++++ RECORDS FOR PROCESSING
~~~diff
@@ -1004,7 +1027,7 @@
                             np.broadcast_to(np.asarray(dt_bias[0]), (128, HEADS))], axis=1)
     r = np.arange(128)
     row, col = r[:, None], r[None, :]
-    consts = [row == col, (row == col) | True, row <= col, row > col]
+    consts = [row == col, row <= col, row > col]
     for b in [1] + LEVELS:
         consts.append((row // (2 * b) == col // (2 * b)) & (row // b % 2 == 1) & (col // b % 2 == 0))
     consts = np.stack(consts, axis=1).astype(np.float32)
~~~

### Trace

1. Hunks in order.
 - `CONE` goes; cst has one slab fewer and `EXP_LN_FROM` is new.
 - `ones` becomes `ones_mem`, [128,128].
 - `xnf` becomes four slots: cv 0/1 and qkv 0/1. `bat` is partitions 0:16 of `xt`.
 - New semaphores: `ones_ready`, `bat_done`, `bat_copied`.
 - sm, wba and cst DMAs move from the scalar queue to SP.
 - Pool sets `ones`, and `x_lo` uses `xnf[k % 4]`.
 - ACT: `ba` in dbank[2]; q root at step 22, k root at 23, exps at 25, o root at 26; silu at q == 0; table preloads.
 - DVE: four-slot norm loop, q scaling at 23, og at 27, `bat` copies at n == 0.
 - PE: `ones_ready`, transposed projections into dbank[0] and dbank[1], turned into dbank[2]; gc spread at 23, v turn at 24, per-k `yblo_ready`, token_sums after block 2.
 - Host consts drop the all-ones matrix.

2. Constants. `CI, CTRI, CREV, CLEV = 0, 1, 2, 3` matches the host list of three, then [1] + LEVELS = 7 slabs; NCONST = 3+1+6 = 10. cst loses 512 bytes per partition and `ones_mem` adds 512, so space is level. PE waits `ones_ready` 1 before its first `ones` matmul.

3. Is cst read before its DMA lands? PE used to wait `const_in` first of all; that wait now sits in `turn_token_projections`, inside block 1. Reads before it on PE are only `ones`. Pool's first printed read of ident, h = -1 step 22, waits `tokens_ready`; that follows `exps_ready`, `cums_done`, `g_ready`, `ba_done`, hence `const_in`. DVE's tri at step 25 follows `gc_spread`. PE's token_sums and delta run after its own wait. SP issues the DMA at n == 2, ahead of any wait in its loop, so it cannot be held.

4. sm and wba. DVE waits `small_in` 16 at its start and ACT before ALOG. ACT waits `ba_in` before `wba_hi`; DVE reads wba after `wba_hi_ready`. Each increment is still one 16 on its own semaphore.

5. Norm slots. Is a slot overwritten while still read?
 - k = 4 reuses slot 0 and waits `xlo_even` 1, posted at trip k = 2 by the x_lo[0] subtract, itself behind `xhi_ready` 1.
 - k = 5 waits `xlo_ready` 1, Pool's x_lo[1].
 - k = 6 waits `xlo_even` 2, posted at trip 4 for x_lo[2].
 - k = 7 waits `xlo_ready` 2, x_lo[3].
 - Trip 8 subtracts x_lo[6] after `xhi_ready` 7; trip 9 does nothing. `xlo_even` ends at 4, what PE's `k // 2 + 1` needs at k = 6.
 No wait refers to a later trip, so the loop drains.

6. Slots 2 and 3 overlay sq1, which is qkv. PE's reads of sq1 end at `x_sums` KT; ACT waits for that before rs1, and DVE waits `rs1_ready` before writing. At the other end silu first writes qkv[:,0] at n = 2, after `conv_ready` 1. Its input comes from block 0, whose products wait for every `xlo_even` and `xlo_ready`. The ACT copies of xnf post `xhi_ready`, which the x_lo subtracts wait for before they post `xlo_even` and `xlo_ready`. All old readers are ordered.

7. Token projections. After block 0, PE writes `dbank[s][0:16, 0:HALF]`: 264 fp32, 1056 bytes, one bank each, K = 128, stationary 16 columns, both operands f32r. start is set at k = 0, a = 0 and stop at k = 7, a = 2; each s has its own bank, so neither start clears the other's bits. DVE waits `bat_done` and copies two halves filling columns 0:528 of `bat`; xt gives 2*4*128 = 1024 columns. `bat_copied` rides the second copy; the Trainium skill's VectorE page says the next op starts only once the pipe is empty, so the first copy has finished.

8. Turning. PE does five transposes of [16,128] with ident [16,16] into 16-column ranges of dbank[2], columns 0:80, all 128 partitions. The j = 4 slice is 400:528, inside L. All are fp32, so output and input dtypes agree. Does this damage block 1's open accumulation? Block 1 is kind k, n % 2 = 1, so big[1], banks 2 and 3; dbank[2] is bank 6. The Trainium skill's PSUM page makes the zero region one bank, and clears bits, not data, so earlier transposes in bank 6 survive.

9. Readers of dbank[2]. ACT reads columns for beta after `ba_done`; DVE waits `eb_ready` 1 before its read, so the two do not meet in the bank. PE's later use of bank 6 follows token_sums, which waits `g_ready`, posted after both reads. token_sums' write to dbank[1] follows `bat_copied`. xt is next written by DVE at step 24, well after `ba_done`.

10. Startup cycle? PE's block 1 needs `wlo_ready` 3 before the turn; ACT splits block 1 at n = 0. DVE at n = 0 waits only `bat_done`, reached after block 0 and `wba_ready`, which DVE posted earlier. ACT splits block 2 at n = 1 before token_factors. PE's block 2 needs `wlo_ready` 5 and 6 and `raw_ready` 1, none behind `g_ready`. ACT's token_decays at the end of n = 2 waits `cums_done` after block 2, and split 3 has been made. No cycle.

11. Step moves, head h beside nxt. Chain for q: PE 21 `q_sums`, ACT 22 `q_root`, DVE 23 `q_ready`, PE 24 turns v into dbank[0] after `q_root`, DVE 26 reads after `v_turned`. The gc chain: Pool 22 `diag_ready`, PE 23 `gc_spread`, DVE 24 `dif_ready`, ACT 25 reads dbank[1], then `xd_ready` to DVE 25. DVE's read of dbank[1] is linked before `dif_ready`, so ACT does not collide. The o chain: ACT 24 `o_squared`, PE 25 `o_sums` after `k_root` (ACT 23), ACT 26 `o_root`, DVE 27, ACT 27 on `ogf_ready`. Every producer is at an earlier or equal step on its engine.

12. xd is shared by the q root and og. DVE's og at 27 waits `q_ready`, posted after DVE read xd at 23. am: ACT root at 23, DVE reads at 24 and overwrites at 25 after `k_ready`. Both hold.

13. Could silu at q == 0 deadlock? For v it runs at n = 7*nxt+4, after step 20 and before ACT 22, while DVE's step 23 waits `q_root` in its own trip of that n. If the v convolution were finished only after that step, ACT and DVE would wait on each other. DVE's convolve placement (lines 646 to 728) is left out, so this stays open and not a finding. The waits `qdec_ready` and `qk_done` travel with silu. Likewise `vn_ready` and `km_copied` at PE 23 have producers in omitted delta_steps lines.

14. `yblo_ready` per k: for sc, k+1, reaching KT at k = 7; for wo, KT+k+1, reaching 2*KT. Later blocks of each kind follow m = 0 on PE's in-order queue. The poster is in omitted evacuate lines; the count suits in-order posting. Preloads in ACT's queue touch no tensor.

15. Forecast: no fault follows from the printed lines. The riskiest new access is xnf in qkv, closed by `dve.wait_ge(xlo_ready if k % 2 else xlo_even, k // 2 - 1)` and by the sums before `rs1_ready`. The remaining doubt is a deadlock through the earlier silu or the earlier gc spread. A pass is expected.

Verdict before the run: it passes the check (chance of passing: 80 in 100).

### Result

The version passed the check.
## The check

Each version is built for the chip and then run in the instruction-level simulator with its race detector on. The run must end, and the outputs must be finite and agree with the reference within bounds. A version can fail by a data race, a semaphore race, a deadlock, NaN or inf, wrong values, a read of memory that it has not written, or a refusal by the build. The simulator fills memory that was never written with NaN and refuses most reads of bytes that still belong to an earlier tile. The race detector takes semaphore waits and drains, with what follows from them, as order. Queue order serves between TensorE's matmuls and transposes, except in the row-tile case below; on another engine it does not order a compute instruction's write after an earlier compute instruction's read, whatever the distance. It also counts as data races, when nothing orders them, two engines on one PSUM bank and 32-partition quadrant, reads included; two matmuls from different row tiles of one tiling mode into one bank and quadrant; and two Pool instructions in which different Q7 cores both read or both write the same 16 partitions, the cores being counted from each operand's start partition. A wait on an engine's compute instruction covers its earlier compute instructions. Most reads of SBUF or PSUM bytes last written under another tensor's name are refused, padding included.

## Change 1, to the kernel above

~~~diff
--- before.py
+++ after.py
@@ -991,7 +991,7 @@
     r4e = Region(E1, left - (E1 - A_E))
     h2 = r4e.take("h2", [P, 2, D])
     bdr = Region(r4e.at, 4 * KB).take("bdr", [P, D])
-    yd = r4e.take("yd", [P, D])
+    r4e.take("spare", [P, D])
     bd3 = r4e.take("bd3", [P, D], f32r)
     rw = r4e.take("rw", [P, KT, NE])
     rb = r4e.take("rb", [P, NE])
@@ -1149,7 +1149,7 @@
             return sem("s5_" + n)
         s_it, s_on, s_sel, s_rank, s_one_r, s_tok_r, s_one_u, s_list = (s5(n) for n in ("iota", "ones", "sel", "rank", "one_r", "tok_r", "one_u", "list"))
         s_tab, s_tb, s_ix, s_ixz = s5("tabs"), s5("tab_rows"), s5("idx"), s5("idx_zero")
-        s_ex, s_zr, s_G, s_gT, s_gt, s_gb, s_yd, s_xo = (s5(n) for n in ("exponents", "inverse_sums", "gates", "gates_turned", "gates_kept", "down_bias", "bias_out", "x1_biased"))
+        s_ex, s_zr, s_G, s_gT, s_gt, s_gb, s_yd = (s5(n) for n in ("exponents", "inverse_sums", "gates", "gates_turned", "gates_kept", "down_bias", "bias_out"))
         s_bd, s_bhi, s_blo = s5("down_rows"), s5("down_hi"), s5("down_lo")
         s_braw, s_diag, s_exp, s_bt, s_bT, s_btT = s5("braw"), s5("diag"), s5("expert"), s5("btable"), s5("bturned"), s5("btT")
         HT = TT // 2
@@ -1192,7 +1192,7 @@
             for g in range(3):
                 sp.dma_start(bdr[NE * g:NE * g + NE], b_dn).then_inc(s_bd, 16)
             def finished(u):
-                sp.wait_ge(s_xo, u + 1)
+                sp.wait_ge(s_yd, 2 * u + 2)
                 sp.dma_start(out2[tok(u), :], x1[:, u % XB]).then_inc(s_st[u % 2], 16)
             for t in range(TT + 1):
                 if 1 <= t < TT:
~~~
++++++++
GOAL OF THE EXERCISE >>
Output each line exactly, from the first line of the data down to the line that contains "CTRI, CREV, CLEV", both included.

YOUR RESPONSE >>
~~~diff
@@ -1004,7 +1027,7 @@
                             np.broadcast_to(np.asarray(dt_bias[0]), (128, HEADS))], axis=1)
     r = np.arange(128)
     row, col = r[:, None], r[None, :]
-    consts = [row == col, (row == col) | True, row <= col, row > col]
+    consts = [row == col, row <= col, row > col]
     for b in [1] + LEVELS:
         consts.append((row // (2 * b) == col // (2 * b)) & (row // b % 2 == 1) & (col // b % 2 == 0))
     consts = np.stack(consts, axis=1).astype(np.float32)
~~~

### Trace

1. Hunks in order.
 - `CONE` goes; cst has one slab fewer and `EXP_LN_FROM` is new.
 - `ones` becomes `ones_mem`, [128,128].
 - `xnf` becomes four slots: cv 0/1 and qkv 0/1. `bat` is partitions 0:16 of `xt`.
 - New semaphores: `ones_ready`, `bat_done`, `bat_copied`.
 - sm, wba and cst DMAs move from the scalar queue to SP.
 - Pool sets `ones`, and `x_lo` uses `xnf[k % 4]`.
 - ACT: `ba` in dbank[2]; q root at step 22, k root at 23, exps at 25, o root at 26; silu at q == 0; table preloads.
 - DVE: four-slot norm loop, q scaling at 23, og at 27, `bat` copies at n == 0.
 - PE: `ones_ready`, transposed projections into dbank[0] and dbank[1], turned into dbank[2]; gc spread at 23, v turn at 24, per-k `yblo_ready`, token_sums after block 2.
 - Host consts drop the all-ones matrix.

2. Constants. `CI, CTRI, CREV, CLEV = 0, 1, 2, 3` matches the host list of three, then [1] + LEVELS = 7 slabs; NCONST = 3+1+6 = 10. cst loses 512 bytes per partition and `ones_mem` adds 512, so space is level. PE waits `ones_ready` 1 before its first `ones` matmul.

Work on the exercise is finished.